(Beginning of Source records)

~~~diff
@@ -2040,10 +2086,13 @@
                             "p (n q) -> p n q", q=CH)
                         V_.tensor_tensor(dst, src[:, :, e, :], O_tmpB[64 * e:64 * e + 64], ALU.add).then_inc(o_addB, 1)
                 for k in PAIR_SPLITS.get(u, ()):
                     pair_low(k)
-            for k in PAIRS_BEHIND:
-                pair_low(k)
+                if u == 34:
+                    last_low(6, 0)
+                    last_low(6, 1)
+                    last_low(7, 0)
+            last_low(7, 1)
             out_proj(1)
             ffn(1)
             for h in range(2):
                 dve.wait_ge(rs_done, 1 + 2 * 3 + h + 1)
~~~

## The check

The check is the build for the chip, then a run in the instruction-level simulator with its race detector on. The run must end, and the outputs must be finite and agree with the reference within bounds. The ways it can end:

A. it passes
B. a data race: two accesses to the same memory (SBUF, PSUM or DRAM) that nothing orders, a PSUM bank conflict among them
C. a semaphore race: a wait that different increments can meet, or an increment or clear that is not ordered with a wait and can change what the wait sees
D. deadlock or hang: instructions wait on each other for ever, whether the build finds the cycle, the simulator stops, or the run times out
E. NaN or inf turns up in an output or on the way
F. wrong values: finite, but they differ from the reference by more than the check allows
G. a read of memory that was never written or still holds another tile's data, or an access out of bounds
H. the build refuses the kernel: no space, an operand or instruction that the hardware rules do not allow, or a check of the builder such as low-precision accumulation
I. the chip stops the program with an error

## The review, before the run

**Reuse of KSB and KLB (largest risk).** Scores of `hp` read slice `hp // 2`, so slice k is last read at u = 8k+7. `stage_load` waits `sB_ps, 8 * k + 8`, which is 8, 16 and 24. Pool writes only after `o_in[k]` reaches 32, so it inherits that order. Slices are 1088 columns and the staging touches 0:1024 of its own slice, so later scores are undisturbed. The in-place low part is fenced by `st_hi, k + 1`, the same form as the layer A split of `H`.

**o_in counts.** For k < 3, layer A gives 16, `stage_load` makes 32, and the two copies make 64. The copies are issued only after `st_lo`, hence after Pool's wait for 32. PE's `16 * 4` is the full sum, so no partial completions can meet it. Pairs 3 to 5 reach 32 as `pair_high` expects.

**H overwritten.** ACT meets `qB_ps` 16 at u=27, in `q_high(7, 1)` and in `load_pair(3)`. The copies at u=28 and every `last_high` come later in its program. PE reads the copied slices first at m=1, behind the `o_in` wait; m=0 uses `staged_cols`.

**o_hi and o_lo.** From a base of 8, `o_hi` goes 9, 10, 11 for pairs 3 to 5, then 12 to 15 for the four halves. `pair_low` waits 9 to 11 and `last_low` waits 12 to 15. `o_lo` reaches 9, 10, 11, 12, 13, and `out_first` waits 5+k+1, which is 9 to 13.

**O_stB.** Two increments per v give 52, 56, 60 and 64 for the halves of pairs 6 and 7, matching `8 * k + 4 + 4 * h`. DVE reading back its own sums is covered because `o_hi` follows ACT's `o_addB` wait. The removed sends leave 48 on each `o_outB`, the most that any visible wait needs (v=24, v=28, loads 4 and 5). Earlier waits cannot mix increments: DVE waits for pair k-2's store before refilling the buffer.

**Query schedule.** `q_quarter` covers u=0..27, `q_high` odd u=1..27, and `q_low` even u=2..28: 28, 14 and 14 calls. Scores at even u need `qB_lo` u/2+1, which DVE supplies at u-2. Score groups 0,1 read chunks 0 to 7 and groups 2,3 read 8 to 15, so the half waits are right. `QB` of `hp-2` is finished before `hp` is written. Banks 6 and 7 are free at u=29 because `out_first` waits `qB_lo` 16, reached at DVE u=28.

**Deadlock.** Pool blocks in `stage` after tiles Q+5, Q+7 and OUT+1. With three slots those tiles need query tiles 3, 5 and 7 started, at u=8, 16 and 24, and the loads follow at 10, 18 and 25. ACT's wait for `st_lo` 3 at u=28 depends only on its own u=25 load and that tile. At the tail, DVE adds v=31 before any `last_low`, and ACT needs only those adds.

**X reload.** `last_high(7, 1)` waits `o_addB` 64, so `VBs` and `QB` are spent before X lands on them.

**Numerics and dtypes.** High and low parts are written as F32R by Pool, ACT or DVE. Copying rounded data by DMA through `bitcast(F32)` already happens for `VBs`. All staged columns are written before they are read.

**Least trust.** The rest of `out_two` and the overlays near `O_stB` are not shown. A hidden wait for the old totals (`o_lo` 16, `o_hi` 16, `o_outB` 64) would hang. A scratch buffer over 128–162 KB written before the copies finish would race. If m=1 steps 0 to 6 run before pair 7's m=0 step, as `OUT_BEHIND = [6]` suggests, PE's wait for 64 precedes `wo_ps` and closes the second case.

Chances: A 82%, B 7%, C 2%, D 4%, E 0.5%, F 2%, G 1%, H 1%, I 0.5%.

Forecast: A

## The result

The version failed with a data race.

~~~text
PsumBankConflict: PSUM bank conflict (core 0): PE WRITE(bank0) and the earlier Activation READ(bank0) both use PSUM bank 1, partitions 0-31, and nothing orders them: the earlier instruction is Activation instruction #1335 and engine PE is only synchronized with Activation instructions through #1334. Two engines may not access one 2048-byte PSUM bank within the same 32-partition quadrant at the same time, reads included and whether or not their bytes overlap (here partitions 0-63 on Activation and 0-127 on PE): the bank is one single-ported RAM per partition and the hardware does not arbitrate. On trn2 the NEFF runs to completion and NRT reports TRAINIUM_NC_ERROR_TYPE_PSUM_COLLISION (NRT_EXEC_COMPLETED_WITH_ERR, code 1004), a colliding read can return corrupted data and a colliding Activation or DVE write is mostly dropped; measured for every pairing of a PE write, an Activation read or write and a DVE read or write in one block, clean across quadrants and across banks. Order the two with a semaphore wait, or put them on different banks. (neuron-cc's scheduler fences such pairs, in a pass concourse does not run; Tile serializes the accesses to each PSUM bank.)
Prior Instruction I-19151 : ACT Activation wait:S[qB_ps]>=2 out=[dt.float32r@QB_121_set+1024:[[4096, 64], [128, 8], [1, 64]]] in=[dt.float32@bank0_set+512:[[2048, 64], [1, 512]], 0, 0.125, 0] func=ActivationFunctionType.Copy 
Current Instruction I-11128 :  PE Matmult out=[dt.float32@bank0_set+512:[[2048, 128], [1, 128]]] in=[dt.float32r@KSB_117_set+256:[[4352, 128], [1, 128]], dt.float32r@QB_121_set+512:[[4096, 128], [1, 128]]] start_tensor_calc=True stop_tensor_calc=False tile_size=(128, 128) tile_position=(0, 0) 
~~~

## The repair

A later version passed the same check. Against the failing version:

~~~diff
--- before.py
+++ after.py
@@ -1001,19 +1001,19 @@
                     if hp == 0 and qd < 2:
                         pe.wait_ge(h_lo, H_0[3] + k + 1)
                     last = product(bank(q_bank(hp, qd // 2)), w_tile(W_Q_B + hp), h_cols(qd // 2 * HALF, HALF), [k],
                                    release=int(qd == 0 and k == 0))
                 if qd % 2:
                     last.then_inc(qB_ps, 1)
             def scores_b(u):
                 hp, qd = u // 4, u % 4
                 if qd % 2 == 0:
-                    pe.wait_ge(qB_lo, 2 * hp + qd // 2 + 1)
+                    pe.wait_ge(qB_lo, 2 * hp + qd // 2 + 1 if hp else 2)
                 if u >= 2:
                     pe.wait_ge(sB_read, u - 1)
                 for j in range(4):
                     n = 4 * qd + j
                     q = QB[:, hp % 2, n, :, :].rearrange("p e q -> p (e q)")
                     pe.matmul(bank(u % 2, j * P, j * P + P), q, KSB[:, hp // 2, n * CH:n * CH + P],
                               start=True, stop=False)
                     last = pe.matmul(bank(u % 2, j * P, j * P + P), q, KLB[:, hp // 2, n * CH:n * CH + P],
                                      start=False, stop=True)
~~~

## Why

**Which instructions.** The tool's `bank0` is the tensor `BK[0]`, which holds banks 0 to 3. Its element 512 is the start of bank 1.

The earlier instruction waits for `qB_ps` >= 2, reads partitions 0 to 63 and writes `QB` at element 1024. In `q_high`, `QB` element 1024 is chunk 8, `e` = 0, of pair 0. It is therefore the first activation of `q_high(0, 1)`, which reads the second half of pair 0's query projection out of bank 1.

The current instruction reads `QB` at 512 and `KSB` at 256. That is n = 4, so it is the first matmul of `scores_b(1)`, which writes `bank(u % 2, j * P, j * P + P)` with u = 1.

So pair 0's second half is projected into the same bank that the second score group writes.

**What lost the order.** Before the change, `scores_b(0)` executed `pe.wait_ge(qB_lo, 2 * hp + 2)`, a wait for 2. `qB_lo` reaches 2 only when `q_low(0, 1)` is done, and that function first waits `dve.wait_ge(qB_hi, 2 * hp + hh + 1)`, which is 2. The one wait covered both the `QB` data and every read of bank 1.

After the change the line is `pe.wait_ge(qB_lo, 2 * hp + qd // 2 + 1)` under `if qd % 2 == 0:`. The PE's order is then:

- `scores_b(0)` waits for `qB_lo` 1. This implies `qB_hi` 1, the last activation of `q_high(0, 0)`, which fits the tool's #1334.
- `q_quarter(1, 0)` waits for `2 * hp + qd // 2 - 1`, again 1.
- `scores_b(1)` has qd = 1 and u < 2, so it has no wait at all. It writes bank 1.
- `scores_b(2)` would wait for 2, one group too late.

(End of Source records)
(Beginning of Source records)

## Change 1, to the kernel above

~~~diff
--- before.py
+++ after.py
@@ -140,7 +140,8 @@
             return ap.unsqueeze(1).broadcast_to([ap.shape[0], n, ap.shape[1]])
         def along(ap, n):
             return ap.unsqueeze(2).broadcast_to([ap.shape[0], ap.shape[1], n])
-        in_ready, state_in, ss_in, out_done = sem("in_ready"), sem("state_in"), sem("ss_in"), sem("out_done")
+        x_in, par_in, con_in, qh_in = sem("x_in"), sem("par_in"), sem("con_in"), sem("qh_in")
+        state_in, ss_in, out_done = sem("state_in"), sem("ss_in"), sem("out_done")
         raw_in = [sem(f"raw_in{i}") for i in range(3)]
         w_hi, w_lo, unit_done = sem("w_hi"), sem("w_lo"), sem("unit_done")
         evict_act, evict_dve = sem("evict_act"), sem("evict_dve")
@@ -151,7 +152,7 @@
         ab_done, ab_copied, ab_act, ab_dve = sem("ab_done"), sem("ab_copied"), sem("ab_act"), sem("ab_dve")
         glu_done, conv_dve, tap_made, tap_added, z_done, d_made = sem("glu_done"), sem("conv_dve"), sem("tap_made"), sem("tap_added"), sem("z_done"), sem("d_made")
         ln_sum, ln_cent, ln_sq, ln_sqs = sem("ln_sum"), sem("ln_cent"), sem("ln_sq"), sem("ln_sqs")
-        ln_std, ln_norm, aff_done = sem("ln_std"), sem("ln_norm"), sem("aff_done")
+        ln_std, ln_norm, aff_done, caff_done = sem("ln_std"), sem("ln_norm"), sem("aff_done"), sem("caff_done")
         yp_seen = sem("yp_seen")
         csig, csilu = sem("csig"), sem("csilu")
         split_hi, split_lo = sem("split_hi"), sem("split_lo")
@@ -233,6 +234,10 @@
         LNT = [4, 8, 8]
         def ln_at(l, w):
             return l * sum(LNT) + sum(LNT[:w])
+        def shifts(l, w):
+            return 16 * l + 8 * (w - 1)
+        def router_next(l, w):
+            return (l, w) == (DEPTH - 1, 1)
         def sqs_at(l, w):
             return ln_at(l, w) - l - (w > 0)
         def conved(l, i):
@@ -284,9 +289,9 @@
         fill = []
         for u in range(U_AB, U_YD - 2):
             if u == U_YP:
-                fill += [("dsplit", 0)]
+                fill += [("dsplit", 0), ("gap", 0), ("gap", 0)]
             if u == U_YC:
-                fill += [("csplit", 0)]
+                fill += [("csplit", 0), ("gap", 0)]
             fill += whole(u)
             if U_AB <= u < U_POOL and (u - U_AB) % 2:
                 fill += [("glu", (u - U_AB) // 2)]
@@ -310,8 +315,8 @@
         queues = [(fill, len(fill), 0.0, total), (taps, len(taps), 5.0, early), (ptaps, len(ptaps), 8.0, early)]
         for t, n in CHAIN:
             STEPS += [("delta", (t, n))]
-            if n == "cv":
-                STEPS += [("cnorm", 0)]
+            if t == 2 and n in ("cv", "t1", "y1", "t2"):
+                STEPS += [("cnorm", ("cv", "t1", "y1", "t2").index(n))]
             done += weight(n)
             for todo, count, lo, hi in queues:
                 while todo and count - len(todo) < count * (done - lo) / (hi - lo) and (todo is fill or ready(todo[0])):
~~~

(End of Source records)

Work instructions:
Return all lines from the data that include the string "queues".

Response box:
         queues = [(fill, len(fill), 0.0, total), (taps, len(taps), 5.0, early), (ptaps, len(ptaps), 8.0, early)]
             for todo, count, lo, hi in queues:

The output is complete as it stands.